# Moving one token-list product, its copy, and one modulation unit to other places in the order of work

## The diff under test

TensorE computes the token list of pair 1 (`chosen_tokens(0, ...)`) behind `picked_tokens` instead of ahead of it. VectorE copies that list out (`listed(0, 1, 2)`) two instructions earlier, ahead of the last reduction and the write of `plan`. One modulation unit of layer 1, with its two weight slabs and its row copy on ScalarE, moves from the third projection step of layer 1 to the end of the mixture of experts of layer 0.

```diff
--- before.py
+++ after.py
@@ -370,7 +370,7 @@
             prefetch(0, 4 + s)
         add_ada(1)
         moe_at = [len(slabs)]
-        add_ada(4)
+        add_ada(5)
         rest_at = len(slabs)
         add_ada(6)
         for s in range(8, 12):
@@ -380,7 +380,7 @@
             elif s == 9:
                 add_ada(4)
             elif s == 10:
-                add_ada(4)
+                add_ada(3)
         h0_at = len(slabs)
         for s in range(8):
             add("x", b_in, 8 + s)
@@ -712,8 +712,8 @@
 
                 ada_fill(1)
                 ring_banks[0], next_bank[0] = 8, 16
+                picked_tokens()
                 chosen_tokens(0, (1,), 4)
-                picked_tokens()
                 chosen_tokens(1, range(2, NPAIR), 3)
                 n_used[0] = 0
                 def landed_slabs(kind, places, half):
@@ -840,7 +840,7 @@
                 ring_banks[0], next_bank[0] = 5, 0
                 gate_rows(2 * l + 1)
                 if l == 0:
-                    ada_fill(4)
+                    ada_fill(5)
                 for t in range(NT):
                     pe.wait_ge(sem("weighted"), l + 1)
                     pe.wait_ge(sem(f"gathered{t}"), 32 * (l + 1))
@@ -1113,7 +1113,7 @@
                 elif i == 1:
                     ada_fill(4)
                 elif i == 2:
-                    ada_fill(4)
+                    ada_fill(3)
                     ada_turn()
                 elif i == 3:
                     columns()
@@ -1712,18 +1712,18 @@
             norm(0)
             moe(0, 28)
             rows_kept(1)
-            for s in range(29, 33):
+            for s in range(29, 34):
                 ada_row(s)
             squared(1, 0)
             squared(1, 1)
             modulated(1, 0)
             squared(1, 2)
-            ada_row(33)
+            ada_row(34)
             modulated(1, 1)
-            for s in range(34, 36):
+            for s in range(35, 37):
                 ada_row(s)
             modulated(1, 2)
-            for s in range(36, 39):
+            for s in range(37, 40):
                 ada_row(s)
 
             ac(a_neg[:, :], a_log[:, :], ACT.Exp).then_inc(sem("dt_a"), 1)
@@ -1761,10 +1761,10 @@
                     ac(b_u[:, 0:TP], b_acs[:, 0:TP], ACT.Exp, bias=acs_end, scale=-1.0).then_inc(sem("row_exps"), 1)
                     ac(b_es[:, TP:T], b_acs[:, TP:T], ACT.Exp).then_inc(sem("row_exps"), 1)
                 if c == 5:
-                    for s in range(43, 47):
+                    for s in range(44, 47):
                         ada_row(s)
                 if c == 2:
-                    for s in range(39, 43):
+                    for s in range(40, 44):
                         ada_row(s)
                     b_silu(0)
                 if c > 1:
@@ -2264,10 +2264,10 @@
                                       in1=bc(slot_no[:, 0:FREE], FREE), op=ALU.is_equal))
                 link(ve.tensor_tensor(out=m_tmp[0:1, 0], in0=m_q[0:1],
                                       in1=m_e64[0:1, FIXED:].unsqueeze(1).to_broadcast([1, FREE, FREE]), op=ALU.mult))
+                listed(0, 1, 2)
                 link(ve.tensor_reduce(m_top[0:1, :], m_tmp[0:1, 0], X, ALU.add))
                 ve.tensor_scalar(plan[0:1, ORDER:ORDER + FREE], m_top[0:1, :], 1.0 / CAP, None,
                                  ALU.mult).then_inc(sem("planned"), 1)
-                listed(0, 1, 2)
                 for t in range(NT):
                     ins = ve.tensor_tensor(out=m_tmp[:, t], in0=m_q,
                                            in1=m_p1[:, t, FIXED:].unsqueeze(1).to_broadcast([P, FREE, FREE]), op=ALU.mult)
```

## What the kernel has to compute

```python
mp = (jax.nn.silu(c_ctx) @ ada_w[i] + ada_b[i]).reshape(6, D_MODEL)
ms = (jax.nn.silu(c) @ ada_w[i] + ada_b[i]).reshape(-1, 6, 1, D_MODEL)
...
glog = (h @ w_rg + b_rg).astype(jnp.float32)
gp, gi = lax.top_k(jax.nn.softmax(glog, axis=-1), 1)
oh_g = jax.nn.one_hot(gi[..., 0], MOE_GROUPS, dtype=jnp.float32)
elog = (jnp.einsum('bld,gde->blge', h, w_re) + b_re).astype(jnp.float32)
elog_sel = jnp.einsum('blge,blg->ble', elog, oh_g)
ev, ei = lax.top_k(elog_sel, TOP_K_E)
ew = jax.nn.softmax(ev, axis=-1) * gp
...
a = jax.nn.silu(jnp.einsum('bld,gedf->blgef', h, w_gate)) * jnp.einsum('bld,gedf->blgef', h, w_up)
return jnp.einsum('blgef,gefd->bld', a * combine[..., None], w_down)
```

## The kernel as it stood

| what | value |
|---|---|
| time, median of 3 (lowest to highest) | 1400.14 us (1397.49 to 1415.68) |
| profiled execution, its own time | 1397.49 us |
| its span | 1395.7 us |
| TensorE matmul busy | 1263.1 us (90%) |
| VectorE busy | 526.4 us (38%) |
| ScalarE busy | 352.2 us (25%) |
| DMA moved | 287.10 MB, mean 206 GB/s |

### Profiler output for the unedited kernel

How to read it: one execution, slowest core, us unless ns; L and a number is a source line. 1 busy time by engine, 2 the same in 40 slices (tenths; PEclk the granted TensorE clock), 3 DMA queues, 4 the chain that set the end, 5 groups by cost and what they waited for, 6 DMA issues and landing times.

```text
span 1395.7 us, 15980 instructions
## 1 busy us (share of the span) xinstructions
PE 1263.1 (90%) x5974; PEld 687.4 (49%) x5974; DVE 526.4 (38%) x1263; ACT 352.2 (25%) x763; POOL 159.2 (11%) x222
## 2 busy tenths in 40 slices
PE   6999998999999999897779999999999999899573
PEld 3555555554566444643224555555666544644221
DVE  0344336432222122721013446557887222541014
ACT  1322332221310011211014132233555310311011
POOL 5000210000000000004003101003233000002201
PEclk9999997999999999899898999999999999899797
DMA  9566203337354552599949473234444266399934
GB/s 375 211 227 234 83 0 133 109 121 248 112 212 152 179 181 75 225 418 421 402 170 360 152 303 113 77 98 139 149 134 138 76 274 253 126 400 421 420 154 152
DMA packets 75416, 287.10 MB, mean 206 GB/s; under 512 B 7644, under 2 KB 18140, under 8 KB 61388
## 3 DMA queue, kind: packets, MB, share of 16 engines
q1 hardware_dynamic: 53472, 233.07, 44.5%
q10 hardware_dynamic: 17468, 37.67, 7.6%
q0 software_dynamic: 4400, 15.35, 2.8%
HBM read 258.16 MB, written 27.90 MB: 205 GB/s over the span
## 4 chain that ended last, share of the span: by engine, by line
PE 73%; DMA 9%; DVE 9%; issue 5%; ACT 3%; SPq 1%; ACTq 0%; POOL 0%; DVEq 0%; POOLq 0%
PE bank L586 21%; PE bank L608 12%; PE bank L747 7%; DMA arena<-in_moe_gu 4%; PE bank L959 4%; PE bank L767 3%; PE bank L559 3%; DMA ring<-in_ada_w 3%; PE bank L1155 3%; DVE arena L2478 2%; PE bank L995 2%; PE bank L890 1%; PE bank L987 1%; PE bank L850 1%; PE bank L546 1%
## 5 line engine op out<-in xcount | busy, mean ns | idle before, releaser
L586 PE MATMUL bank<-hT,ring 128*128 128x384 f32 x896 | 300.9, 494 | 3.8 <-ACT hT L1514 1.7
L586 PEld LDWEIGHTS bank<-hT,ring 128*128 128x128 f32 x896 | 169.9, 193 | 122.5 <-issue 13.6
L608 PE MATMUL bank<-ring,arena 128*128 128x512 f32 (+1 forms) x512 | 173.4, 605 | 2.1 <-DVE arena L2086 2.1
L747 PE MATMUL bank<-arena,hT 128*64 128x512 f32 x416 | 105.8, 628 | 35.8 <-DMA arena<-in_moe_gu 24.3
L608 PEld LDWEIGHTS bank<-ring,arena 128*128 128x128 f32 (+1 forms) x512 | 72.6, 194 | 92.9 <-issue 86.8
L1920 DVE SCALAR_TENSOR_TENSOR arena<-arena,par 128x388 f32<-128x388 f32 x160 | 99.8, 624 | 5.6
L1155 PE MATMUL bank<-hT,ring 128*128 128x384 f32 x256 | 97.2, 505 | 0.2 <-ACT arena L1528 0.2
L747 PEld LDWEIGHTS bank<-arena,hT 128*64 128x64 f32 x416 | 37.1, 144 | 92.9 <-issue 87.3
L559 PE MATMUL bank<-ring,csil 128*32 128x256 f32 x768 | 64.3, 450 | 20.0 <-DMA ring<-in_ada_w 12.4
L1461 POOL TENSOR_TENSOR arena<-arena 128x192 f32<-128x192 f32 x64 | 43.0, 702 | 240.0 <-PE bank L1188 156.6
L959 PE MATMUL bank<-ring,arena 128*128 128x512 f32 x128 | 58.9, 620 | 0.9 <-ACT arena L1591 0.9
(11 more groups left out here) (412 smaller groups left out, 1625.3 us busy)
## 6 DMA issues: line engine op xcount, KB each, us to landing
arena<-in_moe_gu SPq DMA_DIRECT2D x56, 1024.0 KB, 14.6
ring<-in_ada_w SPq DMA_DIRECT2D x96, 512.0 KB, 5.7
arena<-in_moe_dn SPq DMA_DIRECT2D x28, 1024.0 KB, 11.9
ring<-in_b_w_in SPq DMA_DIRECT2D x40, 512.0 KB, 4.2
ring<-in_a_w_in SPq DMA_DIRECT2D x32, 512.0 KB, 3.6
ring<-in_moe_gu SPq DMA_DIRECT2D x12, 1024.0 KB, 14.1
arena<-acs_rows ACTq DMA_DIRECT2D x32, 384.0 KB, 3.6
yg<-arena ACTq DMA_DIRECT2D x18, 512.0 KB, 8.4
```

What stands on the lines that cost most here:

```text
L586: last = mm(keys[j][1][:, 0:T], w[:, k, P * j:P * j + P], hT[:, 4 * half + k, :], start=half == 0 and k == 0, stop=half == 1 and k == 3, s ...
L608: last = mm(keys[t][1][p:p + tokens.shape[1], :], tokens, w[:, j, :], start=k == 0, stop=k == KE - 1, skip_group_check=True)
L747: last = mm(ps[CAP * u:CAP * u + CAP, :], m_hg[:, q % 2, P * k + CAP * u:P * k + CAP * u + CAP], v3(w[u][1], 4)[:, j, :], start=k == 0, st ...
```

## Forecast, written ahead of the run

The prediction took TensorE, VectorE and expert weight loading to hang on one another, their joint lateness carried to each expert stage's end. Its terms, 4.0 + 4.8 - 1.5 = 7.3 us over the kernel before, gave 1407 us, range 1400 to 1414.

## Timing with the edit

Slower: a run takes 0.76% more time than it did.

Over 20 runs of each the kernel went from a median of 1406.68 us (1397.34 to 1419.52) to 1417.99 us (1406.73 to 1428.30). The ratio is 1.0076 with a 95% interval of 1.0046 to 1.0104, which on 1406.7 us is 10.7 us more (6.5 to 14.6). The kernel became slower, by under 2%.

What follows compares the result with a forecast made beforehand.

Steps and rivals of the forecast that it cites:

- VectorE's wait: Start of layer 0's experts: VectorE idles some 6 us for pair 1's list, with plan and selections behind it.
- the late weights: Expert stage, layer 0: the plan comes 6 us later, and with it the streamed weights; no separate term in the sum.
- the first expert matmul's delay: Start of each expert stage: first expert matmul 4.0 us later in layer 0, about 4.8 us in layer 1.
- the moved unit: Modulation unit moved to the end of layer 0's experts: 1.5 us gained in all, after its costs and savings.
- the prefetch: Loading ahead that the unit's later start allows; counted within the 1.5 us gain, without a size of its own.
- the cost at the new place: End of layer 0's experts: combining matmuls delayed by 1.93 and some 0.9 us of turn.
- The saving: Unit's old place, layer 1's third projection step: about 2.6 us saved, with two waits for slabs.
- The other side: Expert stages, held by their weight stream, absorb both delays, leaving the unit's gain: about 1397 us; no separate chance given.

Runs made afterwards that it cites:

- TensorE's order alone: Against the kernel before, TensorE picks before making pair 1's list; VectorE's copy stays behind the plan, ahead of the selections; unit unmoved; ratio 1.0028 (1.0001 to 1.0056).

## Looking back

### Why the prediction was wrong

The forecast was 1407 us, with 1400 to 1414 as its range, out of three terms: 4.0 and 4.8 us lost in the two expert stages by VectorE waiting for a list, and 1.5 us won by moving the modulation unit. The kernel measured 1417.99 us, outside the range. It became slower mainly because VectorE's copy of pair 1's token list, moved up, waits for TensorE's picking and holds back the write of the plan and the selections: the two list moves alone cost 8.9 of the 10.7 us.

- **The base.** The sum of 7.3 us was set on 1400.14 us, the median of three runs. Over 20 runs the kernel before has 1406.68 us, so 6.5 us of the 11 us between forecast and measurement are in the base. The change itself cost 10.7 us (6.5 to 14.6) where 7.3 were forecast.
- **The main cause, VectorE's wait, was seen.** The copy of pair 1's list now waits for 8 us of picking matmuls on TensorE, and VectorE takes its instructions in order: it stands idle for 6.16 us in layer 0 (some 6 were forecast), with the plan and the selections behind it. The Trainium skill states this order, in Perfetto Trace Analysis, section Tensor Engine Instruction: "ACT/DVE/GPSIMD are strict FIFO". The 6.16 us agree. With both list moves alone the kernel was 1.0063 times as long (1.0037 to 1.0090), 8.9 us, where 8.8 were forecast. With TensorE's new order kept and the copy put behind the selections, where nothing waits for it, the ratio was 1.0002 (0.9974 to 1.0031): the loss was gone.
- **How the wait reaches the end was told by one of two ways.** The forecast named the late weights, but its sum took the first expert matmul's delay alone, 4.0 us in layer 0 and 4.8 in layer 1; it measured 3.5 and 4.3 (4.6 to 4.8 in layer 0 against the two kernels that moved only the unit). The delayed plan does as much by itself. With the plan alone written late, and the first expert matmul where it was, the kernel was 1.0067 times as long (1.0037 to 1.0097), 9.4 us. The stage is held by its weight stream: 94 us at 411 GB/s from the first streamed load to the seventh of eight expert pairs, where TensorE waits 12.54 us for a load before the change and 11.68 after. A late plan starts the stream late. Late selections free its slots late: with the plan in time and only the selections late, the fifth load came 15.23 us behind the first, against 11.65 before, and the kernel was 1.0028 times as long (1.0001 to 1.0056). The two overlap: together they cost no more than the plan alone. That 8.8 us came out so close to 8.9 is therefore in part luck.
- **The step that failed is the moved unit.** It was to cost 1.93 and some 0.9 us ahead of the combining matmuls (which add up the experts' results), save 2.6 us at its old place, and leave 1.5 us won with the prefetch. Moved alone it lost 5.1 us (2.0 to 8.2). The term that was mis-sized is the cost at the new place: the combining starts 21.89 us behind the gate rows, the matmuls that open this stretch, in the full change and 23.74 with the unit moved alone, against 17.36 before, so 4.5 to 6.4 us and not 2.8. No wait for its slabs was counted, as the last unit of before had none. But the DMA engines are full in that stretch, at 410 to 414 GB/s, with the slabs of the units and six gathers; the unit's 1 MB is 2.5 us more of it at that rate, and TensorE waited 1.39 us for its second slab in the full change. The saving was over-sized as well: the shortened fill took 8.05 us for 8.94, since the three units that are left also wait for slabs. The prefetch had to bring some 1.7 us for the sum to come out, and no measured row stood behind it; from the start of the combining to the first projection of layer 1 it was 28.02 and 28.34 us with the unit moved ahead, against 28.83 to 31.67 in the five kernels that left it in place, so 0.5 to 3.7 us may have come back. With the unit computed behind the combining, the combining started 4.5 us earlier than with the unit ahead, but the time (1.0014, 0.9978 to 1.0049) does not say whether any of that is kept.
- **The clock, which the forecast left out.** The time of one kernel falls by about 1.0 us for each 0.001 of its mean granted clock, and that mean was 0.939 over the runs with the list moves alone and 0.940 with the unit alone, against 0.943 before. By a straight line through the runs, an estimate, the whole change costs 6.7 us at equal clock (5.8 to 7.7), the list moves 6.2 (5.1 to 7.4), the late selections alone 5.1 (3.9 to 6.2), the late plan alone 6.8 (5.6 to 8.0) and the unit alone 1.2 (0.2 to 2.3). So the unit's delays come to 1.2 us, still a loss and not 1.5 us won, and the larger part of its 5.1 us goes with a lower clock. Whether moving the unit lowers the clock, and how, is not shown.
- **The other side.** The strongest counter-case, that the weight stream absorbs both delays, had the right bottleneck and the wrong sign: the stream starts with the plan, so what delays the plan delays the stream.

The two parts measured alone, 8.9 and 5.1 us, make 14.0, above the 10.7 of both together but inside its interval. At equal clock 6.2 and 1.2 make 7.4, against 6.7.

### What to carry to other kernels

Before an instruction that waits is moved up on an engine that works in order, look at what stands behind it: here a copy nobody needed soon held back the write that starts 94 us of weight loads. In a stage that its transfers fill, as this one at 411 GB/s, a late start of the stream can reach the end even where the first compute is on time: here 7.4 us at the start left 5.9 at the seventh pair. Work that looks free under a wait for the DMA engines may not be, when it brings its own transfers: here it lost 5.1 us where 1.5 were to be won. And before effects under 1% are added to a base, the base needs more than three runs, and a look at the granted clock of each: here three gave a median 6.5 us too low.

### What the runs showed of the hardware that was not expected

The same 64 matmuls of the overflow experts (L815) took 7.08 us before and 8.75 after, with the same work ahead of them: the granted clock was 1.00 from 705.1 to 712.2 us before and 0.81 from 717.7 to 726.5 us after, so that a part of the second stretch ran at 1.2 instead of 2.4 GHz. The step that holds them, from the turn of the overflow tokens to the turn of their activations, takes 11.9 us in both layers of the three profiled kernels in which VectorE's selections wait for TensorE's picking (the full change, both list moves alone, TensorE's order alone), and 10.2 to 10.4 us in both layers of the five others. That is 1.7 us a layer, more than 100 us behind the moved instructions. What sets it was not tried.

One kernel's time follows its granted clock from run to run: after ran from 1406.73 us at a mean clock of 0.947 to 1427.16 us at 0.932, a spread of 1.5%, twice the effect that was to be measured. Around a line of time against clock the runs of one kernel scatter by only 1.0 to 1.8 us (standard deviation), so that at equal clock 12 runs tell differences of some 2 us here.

WHAT IS NEEDED: Of the entries above, transcribe exactly those lines that fall between the line containing "## The kernel as it stood" and the line containing "1263.1 us (90%) |", together with those two lines.

ANSWER BOX:
## The kernel as it stood

| what | value |
|---|---|
| time, median of 3 (lowest to highest) | 1400.14 us (1397.49 to 1415.68) |
| profiled execution, its own time | 1397.49 us |
| its span | 1395.7 us |
| TensorE matmul busy | 1263.1 us (90%) |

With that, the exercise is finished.